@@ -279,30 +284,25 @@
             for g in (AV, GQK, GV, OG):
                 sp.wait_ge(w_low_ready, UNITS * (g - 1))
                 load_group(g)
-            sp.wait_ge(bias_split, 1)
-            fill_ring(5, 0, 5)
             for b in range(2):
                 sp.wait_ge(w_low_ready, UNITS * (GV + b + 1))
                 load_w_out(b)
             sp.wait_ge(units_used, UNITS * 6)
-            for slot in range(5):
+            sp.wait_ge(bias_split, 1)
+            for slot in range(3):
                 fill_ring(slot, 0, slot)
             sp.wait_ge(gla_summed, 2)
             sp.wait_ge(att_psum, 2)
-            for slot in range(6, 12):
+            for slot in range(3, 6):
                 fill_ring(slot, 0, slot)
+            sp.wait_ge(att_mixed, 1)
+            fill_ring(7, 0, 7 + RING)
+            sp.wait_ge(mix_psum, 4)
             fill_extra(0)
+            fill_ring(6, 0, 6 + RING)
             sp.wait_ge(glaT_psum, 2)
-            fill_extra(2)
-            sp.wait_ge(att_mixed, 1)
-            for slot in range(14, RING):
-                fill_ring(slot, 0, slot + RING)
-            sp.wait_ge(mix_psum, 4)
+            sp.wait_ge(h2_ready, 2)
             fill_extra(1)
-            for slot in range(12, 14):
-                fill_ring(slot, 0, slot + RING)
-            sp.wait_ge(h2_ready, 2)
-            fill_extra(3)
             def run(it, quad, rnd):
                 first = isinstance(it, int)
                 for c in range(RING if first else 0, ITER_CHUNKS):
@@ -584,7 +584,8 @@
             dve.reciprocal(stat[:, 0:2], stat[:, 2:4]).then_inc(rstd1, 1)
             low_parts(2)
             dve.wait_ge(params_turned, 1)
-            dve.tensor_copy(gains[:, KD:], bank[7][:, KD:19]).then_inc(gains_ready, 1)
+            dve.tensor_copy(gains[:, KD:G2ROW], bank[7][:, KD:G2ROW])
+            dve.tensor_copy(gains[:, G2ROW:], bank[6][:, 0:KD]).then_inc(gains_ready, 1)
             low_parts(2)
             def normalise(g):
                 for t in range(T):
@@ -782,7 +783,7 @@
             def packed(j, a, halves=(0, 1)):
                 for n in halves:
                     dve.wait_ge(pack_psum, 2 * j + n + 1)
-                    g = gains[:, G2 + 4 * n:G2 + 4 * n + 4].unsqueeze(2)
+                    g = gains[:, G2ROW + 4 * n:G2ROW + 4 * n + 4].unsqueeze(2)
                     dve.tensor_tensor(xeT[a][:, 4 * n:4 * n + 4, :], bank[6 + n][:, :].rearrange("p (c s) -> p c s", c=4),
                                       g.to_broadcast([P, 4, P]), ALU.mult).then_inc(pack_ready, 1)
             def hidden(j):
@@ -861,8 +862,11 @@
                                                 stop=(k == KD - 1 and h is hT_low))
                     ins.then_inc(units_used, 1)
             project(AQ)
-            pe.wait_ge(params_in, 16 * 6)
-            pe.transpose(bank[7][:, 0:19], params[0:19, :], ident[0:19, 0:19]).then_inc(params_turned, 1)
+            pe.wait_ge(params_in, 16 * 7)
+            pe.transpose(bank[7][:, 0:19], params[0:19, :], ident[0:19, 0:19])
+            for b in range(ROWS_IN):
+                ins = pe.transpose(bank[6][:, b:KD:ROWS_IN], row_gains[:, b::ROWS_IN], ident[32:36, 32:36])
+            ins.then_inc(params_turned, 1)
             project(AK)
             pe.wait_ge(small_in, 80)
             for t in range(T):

* * *

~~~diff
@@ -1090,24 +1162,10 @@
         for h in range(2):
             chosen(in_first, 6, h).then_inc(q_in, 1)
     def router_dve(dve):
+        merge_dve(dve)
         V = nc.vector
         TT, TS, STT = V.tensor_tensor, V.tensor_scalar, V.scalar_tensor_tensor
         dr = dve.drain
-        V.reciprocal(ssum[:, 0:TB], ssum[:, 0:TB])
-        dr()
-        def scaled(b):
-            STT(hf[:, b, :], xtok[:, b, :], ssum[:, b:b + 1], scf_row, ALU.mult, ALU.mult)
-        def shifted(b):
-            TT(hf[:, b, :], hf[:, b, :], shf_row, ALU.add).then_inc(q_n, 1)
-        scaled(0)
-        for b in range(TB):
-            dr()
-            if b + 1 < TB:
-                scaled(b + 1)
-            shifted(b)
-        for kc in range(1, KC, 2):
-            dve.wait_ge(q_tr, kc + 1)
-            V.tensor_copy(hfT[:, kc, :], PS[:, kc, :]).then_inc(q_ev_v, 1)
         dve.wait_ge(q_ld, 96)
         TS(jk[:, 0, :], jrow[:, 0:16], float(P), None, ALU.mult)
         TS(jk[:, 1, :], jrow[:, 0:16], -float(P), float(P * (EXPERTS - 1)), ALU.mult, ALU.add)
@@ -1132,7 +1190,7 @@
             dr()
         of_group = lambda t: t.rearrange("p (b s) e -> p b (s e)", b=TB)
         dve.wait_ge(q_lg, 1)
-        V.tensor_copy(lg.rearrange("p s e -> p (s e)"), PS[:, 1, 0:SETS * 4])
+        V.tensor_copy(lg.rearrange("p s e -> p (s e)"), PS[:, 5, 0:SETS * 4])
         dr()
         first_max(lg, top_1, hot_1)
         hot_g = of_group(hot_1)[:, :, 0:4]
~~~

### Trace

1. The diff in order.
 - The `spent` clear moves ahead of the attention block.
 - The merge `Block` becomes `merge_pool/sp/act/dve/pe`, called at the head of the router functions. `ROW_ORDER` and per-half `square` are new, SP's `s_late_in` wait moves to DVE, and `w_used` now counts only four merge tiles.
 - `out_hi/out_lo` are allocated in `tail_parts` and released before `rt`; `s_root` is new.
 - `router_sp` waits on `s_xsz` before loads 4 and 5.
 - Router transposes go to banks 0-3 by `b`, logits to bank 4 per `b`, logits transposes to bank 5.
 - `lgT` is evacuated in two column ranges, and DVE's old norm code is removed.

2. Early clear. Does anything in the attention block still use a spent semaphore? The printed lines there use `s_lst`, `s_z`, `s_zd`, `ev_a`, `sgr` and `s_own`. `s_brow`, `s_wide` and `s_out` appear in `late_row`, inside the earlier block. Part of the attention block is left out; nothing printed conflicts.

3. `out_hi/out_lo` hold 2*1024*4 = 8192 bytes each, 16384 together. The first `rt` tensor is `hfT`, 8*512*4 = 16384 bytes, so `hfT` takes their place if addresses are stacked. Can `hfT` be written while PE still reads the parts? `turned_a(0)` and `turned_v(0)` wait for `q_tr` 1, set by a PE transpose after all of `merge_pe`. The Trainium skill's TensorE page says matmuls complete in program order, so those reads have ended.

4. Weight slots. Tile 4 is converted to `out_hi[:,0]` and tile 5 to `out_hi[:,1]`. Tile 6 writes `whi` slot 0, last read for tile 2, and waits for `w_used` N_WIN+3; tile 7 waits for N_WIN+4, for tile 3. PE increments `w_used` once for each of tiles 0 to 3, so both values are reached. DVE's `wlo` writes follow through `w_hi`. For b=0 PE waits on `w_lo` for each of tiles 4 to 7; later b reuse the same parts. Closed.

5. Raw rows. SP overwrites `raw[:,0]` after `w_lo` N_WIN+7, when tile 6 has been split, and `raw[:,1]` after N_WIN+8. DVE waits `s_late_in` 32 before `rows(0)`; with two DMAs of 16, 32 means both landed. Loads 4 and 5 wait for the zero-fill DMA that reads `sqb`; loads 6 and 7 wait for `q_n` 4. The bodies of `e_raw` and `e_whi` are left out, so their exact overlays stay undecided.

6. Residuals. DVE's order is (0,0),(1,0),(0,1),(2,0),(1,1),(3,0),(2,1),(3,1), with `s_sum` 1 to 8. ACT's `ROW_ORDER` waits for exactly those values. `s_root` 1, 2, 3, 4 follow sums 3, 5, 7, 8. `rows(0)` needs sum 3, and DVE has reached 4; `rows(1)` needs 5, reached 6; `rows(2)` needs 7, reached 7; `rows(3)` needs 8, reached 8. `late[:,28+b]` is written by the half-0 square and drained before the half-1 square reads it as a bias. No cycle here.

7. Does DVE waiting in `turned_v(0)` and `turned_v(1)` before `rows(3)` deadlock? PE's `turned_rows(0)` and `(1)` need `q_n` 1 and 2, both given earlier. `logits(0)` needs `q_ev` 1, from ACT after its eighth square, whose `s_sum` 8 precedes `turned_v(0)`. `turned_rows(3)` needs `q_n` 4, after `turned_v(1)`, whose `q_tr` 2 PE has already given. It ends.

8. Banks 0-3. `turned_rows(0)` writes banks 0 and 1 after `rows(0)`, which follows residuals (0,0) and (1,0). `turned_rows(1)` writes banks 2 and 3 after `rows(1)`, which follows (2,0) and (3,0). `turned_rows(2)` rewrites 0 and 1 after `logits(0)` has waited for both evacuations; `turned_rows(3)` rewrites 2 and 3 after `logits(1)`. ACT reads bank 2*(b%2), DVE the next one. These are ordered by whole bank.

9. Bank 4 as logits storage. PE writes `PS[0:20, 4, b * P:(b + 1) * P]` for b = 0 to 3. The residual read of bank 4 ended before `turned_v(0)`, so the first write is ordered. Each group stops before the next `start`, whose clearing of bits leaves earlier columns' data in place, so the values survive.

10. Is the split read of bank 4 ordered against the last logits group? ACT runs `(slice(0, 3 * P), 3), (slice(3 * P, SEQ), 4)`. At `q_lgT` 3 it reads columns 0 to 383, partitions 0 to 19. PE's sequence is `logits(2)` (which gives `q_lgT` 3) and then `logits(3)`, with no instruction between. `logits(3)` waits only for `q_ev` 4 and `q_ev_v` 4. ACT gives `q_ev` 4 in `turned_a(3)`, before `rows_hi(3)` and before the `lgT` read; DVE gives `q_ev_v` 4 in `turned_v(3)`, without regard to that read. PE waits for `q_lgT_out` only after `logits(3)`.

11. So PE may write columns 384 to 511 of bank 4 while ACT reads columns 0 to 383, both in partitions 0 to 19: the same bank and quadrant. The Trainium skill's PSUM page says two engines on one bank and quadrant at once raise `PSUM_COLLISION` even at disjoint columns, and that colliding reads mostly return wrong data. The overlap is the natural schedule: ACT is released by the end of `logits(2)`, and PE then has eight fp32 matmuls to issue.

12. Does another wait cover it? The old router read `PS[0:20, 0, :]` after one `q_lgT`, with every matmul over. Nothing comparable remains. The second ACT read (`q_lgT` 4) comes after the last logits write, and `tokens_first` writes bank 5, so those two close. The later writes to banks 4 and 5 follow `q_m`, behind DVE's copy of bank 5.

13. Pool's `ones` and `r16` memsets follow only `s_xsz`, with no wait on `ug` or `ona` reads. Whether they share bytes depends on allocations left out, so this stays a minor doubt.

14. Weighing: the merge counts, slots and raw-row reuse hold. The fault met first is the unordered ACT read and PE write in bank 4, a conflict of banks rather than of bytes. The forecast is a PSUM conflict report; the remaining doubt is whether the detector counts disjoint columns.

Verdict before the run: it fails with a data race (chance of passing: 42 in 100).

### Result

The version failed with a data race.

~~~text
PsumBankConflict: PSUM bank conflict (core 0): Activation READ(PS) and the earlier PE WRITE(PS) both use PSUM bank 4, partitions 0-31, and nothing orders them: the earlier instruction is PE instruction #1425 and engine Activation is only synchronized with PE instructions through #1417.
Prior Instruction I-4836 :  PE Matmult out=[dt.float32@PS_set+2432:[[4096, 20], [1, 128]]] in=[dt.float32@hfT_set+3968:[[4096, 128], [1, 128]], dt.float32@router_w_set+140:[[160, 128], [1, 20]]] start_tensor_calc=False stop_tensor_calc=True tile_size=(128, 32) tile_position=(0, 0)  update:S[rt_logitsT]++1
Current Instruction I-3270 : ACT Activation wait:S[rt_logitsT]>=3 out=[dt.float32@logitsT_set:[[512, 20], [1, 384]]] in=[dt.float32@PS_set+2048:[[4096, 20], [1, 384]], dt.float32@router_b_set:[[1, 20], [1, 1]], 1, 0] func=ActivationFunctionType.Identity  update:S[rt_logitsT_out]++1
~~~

**Required action:** Which lines of the material contain "moves"? List them.

**Answer box:**
 - The `spent` clear moves ahead of the attention block.
 - The merge `Block` becomes `merge_pool/sp/act/dve/pe`, called at the head of the router functions. `ROW_ORDER` and per-half `square` are new, SP's `s_late_in` wait moves to DVE, and `w_used` now counts only four merge tiles.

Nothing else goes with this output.